Stored data entries:
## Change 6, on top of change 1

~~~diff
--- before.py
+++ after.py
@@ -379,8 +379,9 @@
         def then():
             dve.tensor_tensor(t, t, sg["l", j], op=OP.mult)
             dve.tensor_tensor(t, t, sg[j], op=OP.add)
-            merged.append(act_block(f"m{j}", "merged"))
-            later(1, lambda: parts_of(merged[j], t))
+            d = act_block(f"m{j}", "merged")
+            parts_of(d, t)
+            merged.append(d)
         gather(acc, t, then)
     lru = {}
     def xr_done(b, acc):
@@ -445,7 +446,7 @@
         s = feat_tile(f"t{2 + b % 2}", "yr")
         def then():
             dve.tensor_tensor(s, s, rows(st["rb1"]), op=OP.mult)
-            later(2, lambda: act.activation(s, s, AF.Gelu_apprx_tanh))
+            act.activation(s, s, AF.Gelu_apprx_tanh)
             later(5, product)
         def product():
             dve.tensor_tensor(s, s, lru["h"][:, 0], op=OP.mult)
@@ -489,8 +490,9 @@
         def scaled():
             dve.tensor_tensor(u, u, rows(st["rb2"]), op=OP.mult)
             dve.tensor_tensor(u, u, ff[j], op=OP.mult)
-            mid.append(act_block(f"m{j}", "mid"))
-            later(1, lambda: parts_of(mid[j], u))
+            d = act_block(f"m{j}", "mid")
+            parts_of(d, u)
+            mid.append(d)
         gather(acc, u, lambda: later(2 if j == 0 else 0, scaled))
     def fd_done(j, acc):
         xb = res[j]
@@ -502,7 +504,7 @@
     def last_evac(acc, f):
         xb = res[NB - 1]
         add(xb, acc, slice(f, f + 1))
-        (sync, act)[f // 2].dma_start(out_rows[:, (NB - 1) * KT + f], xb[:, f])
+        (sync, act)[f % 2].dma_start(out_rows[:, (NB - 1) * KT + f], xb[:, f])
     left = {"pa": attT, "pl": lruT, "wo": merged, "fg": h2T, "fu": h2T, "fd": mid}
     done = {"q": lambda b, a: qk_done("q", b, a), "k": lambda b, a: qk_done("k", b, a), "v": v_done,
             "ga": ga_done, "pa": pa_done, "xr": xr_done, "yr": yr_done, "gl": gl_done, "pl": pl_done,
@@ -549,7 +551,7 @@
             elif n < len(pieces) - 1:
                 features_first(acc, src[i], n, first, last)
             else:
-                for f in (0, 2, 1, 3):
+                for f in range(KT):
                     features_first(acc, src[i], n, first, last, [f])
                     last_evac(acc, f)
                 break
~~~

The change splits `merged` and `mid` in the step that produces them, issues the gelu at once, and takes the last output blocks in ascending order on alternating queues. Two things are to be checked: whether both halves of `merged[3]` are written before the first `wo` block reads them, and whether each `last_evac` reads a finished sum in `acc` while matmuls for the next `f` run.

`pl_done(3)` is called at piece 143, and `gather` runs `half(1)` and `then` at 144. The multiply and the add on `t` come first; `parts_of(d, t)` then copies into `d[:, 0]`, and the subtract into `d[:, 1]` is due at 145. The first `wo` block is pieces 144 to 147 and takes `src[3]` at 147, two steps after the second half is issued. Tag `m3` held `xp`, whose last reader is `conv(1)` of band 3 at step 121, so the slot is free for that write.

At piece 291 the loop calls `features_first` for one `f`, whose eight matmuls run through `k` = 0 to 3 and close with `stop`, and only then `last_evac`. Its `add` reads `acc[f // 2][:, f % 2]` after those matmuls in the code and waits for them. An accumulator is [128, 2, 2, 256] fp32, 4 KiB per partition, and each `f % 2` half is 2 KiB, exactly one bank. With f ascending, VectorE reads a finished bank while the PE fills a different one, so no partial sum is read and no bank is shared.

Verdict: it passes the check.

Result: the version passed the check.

### ASSIGNED TASK
Every entry that appears above should be duplicated exactly.

### SOLUTION
## Change 6, on top of change 1

~~~diff
--- before.py
+++ after.py
@@ -379,8 +379,9 @@
         def then():
             dve.tensor_tensor(t, t, sg["l", j], op=OP.mult)
             dve.tensor_tensor(t, t, sg[j], op=OP.add)
-            merged.append(act_block(f"m{j}", "merged"))
-            later(1, lambda: parts_of(merged[j], t))
+            d = act_block(f"m{j}", "merged")
+            parts_of(d, t)
+            merged.append(d)
         gather(acc, t, then)
     lru = {}
     def xr_done(b, acc):
@@ -445,7 +446,7 @@
         s = feat_tile(f"t{2 + b % 2}", "yr")
         def then():
             dve.tensor_tensor(s, s, rows(st["rb1"]), op=OP.mult)
-            later(2, lambda: act.activation(s, s, AF.Gelu_apprx_tanh))
+            act.activation(s, s, AF.Gelu_apprx_tanh)
             later(5, product)
         def product():
             dve.tensor_tensor(s, s, lru["h"][:, 0], op=OP.mult)
@@ -489,8 +490,9 @@
         def scaled():
             dve.tensor_tensor(u, u, rows(st["rb2"]), op=OP.mult)
             dve.tensor_tensor(u, u, ff[j], op=OP.mult)
-            mid.append(act_block(f"m{j}", "mid"))
-            later(1, lambda: parts_of(mid[j], u))
+            d = act_block(f"m{j}", "mid")
+            parts_of(d, u)
+            mid.append(d)
         gather(acc, u, lambda: later(2 if j == 0 else 0, scaled))
     def fd_done(j, acc):
         xb = res[j]
@@ -502,7 +504,7 @@
     def last_evac(acc, f):
         xb = res[NB - 1]
         add(xb, acc, slice(f, f + 1))
-        (sync, act)[f // 2].dma_start(out_rows[:, (NB - 1) * KT + f], xb[:, f])
+        (sync, act)[f % 2].dma_start(out_rows[:, (NB - 1) * KT + f], xb[:, f])
     left = {"pa": attT, "pl": lruT, "wo": merged, "fg": h2T, "fu": h2T, "fd": mid}
     done = {"q": lambda b, a: qk_done("q", b, a), "k": lambda b, a: qk_done("k", b, a), "v": v_done,
             "ga": ga_done, "pa": pa_done, "xr": xr_done, "yr": yr_done, "gl": gl_done, "pl": pl_done,
@@ -549,7 +551,7 @@
             elif n < len(pieces) - 1:
                 features_first(acc, src[i], n, first, last)
             else:
-                for f in (0, 2, 1, 3):
+                for f in range(KT):
                     features_first(acc, src[i], n, first, last, [f])
                     last_evac(acc, f)
                 break
~~~

The change splits `merged` and `mid` in the step that produces them, issues the gelu at once, and takes the last output blocks in ascending order on alternating queues. Two things are to be checked: whether both halves of `merged[3]` are written before the first `wo` block reads them, and whether each `last_evac` reads a finished sum in `acc` while matmuls for the next `f` run.

`pl_done(3)` is called at piece 143, and `gather` runs `half(1)` and `then` at 144. The multiply and the add on `t` come first; `parts_of(d, t)` then copies into `d[:, 0]`, and the subtract into `d[:, 1]` is due at 145. The first `wo` block is pieces 144 to 147 and takes `src[3]` at 147, two steps after the second half is issued. Tag `m3` held `xp`, whose last reader is `conv(1)` of band 3 at step 121, so the slot is free for that write.

At piece 291 the loop calls `features_first` for one `f`, whose eight matmuls run through `k` = 0 to 3 and close with `stop`, and only then `last_evac`. Its `add` reads `acc[f // 2][:, f % 2]` after those matmuls in the code and waits for them. An accumulator is [128, 2, 2, 256] fp32, 4 KiB per partition, and each `f % 2` half is 2 KiB, exactly one bank. With f ascending, VectorE reads a finished bank while the PE fills a different one, so no partial sum is read and no bank is shared.

Verdict: it passes the check.

Result: the version passed the check.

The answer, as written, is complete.